> _Aim of the task_:
Starting with the line containing "5. The doubling" and going on through the line containing "6. Suspicion: index", return the lines of the data below exactly, and only those.

> _Material provided_:
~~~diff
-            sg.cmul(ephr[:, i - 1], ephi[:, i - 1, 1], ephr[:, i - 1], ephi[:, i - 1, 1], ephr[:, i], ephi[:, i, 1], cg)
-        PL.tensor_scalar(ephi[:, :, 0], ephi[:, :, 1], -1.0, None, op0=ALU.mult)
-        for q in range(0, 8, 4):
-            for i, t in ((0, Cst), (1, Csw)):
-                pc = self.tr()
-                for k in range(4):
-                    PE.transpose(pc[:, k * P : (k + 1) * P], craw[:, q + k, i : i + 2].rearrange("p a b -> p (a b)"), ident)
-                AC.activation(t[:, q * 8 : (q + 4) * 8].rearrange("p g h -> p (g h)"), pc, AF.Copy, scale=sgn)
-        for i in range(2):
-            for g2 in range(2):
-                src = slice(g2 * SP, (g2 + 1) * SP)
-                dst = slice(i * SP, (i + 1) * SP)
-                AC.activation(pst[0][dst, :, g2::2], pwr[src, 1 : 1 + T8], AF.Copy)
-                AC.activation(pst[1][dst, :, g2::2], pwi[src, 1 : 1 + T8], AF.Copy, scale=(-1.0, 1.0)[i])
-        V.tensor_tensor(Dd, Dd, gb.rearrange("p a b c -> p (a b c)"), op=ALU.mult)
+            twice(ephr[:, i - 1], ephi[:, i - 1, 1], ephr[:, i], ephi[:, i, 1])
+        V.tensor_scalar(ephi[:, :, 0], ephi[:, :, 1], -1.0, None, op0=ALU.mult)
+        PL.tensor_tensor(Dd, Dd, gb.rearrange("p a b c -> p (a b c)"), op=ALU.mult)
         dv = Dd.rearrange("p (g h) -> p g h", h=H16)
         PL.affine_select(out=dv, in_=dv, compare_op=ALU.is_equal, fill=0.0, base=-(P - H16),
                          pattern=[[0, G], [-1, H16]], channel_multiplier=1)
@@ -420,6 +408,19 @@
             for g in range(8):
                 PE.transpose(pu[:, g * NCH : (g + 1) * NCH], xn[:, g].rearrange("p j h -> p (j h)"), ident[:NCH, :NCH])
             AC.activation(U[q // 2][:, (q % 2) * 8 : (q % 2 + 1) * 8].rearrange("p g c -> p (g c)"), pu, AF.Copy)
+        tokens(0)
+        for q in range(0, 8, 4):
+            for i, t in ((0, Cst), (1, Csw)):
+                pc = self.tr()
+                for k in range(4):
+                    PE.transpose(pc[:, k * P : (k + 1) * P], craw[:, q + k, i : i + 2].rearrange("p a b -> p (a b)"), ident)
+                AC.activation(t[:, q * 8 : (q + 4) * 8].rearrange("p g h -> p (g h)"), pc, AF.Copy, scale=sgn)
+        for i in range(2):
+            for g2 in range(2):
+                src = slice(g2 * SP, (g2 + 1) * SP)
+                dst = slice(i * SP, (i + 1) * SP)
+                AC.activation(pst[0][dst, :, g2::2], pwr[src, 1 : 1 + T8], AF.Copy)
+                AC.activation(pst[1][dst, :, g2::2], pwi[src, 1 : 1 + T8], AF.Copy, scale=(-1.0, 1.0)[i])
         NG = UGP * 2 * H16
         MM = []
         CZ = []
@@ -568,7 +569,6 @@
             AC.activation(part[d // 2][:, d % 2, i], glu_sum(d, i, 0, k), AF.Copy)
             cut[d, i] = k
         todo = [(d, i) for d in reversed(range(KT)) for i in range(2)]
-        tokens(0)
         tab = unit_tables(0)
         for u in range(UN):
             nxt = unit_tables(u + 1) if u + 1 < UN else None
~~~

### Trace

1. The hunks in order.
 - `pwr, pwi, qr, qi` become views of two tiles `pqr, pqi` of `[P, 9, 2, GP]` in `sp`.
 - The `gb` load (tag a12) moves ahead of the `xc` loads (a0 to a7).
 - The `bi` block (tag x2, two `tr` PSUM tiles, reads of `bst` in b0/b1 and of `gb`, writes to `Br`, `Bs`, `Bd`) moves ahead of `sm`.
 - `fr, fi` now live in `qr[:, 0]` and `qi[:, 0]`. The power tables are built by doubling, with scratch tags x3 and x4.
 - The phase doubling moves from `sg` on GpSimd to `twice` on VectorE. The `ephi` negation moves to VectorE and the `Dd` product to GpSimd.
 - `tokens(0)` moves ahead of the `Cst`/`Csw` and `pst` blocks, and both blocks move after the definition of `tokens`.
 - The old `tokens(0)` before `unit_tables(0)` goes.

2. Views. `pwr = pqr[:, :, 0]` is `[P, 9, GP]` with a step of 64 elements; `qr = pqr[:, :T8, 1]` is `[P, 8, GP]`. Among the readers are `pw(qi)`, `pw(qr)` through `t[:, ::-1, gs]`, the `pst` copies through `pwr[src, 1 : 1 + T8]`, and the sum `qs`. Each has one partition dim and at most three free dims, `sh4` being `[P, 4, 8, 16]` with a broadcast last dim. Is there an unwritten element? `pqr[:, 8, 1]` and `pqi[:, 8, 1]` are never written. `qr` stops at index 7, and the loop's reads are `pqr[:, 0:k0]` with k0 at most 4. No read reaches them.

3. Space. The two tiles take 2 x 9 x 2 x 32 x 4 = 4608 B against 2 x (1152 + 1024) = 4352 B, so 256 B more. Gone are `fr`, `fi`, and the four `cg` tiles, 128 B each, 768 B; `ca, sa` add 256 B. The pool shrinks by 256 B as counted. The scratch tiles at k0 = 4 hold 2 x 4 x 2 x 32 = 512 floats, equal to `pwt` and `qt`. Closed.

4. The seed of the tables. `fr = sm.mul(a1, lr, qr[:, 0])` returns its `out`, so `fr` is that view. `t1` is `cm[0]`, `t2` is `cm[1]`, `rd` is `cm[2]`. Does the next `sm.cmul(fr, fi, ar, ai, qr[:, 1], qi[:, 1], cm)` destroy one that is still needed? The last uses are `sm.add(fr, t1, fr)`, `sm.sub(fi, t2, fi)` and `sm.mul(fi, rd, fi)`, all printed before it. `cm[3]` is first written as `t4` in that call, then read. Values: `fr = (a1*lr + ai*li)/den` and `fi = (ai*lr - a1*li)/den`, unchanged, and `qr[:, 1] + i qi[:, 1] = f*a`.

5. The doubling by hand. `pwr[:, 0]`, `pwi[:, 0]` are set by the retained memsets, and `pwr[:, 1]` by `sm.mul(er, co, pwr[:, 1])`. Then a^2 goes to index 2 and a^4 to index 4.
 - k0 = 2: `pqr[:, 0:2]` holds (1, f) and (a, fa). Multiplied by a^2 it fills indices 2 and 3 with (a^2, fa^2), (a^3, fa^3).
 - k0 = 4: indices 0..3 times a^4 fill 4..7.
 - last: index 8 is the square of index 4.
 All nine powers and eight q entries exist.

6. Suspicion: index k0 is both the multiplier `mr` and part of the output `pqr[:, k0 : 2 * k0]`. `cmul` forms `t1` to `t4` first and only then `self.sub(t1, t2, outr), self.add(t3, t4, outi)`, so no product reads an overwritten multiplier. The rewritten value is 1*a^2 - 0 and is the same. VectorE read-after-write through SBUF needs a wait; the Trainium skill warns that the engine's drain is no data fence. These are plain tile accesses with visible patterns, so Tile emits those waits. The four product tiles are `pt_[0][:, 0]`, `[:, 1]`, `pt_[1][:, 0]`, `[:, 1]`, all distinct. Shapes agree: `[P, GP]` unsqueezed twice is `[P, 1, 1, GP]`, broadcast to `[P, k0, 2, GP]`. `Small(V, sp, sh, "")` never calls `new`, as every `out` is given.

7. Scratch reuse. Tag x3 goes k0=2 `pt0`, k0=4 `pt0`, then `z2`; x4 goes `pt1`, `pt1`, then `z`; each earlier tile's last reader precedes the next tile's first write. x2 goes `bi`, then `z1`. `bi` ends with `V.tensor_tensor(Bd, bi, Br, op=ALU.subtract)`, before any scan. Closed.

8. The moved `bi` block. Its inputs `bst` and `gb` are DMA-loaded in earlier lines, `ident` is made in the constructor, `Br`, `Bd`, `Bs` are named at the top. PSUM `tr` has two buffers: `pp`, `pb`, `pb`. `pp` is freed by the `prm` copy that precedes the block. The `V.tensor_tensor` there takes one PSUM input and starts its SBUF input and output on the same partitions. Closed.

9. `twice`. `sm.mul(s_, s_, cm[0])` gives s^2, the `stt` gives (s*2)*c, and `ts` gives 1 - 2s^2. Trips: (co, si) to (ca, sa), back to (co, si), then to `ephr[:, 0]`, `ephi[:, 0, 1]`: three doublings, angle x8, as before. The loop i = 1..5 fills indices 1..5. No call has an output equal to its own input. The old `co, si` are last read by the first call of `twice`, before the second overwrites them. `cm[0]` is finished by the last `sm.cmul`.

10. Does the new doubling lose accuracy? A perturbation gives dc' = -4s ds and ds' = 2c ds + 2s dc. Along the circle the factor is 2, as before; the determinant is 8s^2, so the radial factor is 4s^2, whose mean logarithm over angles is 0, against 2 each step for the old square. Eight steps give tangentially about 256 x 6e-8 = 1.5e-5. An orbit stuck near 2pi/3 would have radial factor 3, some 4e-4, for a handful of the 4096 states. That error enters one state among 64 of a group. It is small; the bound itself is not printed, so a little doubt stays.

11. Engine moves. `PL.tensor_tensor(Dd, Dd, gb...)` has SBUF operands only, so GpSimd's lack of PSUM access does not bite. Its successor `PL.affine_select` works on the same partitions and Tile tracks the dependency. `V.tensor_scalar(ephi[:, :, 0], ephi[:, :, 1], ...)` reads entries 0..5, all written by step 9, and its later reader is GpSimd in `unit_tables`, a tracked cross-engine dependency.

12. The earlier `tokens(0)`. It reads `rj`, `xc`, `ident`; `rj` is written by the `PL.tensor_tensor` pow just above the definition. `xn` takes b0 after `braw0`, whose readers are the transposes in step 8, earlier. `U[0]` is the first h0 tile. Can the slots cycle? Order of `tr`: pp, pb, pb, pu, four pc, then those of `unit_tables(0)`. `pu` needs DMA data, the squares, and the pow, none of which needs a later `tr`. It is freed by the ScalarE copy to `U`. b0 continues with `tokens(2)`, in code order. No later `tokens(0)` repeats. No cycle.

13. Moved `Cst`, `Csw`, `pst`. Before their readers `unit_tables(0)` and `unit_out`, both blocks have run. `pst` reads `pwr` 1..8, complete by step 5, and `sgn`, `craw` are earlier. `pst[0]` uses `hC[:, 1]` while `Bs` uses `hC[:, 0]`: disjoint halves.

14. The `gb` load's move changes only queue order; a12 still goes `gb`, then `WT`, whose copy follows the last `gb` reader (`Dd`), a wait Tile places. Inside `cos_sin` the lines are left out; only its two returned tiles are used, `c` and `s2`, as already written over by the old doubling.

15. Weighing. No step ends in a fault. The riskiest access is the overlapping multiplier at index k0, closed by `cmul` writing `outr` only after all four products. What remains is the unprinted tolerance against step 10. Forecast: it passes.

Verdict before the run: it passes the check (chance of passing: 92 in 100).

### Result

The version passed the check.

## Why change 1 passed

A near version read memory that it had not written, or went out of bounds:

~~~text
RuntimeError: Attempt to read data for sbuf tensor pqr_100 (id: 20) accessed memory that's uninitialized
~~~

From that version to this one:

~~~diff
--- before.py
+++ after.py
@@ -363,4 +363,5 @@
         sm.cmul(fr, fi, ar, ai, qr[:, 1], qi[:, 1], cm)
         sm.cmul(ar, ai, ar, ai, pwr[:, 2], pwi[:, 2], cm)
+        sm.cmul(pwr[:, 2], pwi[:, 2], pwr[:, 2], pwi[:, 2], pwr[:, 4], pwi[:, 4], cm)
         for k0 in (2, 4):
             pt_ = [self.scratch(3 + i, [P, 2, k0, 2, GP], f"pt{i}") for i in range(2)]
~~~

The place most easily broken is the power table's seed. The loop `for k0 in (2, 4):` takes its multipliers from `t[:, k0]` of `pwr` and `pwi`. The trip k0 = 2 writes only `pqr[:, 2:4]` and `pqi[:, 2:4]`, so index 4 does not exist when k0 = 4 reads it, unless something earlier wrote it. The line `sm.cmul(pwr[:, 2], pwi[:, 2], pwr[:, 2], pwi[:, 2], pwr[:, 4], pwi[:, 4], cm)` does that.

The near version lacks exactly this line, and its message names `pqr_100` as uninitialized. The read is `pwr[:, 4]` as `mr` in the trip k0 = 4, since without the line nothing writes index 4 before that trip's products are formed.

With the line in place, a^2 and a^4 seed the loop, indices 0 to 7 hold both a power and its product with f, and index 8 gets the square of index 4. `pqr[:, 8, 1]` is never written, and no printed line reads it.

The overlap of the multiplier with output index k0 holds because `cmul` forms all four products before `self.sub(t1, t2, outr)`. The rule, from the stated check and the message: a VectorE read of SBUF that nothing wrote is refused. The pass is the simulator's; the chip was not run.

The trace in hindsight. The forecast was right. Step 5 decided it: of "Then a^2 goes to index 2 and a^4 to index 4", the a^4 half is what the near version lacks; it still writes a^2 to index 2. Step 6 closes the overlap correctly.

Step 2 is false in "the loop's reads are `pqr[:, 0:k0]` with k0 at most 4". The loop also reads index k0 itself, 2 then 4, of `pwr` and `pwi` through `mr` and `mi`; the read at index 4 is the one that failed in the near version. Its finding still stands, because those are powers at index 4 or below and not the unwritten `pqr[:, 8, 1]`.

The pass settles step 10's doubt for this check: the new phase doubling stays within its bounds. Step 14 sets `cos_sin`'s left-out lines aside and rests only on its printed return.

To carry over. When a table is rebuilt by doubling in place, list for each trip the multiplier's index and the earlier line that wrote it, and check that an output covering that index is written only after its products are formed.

> _Response to this task_:
5. The doubling by hand. `pwr[:, 0]`, `pwi[:, 0]` are set by the retained memsets, and `pwr[:, 1]` by `sm.mul(er, co, pwr[:, 1])`. Then a^2 goes to index 2 and a^4 to index 4.
 - k0 = 2: `pqr[:, 0:2]` holds (1, f) and (a, fa). Multiplied by a^2 it fills indices 2 and 3 with (a^2, fa^2), (a^3, fa^3).
 - k0 = 4: indices 0..3 times a^4 fill 4..7.
 - last: index 8 is the square of index 4.
 All nine powers and eight q entries exist.

6. Suspicion: index k0 is both the multiplier `mr` and part of the output `pqr[:, k0 : 2 * k0]`. `cmul` forms `t1` to `t4` first and only then `self.sub(t1, t2, outr), self.add(t3, t4, outi)`, so no product reads an overwritten multiplier. The rewritten value is 1*a^2 - 0 and is the same. VectorE read-after-write through SBUF needs a wait; the Trainium skill warns that the engine's drain is no data fence. These are plain tile accesses with visible patterns, so Tile emits those waits. The four product tiles are `pt_[0][:, 0]`, `[:, 1]`, `pt_[1][:, 0]`, `[:, 1]`, all distinct. Shapes agree: `[P, GP]` unsqueezed twice is `[P, 1, 1, GP]`, broadcast to `[P, k0, 2, GP]`. `Small(V, sp, sh, "")` never calls `new`, as every `out` is given.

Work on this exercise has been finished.